§ **EXERCISE DATA**:

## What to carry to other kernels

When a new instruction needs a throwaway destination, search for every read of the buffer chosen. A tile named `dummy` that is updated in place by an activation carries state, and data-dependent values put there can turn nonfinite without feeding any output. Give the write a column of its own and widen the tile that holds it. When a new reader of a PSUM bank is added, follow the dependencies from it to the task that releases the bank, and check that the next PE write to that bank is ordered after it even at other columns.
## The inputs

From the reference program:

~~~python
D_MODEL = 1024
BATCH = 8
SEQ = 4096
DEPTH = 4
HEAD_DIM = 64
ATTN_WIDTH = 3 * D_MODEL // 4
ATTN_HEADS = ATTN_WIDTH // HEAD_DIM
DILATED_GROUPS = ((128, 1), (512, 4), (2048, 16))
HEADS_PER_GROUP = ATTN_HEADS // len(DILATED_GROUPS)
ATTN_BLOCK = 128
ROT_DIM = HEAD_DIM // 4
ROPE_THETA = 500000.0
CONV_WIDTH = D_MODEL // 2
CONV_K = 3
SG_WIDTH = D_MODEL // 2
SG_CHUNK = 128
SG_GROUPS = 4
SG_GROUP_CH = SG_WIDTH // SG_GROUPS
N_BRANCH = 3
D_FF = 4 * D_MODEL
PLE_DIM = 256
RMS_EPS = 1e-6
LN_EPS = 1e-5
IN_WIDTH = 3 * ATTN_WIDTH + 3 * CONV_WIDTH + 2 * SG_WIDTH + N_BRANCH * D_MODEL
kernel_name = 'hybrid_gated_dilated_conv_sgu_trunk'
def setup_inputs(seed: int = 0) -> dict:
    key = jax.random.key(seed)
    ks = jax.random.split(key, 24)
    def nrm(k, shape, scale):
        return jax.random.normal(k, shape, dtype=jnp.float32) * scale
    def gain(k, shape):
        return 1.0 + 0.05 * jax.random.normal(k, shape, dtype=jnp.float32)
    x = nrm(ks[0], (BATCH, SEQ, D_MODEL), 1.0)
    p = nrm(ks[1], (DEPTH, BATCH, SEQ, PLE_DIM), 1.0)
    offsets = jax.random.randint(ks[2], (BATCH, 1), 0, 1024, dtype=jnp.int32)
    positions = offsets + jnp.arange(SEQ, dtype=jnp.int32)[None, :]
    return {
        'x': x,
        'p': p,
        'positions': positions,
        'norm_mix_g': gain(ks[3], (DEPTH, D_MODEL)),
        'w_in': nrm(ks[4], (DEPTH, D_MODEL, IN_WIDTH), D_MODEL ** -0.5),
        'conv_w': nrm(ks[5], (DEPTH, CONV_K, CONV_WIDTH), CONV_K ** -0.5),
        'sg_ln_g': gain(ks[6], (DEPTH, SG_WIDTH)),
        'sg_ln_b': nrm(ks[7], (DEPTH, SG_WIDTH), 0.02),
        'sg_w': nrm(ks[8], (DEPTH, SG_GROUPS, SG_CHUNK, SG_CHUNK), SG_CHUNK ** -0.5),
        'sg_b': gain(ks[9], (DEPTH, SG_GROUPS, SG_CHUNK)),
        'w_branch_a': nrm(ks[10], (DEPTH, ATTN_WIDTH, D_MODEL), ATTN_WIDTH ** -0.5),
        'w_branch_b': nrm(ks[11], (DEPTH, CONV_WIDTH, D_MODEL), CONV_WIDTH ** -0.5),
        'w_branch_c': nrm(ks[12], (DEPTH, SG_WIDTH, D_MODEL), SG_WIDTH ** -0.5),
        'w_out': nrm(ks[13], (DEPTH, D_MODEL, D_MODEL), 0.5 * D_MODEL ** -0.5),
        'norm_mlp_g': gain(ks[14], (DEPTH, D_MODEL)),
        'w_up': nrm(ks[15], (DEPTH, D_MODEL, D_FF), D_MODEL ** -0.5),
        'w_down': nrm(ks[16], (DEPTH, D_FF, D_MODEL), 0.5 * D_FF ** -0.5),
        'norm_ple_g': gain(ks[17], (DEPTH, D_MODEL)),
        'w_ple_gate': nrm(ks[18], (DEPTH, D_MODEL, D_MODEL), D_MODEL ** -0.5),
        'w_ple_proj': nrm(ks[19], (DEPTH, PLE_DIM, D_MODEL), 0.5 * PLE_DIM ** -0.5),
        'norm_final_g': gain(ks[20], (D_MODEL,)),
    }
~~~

§ **TASK OBJECTIVE**: Going back over the entries above, copy word for word every line from the one that has "0, 1024, dtype=jnp.int32)" on through the one that has "D_FF, D_MODEL), 0.5".

§ **ANSWER SPACE**:
    offsets = jax.random.randint(ks[2], (BATCH, 1), 0, 1024, dtype=jnp.int32)
    positions = offsets + jnp.arange(SEQ, dtype=jnp.int32)[None, :]
    return {
        'x': x,
        'p': p,
        'positions': positions,
        'norm_mix_g': gain(ks[3], (DEPTH, D_MODEL)),
        'w_in': nrm(ks[4], (DEPTH, D_MODEL, IN_WIDTH), D_MODEL ** -0.5),
        'conv_w': nrm(ks[5], (DEPTH, CONV_K, CONV_WIDTH), CONV_K ** -0.5),
        'sg_ln_g': gain(ks[6], (DEPTH, SG_WIDTH)),
        'sg_ln_b': nrm(ks[7], (DEPTH, SG_WIDTH), 0.02),
        'sg_w': nrm(ks[8], (DEPTH, SG_GROUPS, SG_CHUNK, SG_CHUNK), SG_CHUNK ** -0.5),
        'sg_b': gain(ks[9], (DEPTH, SG_GROUPS, SG_CHUNK)),
        'w_branch_a': nrm(ks[10], (DEPTH, ATTN_WIDTH, D_MODEL), ATTN_WIDTH ** -0.5),
        'w_branch_b': nrm(ks[11], (DEPTH, CONV_WIDTH, D_MODEL), CONV_WIDTH ** -0.5),
        'w_branch_c': nrm(ks[12], (DEPTH, SG_WIDTH, D_MODEL), SG_WIDTH ** -0.5),
        'w_out': nrm(ks[13], (DEPTH, D_MODEL, D_MODEL), 0.5 * D_MODEL ** -0.5),
        'norm_mlp_g': gain(ks[14], (DEPTH, D_MODEL)),
        'w_up': nrm(ks[15], (DEPTH, D_MODEL, D_FF), D_MODEL ** -0.5),
        'w_down': nrm(ks[16], (DEPTH, D_FF, D_MODEL), 0.5 * D_FF ** -0.5),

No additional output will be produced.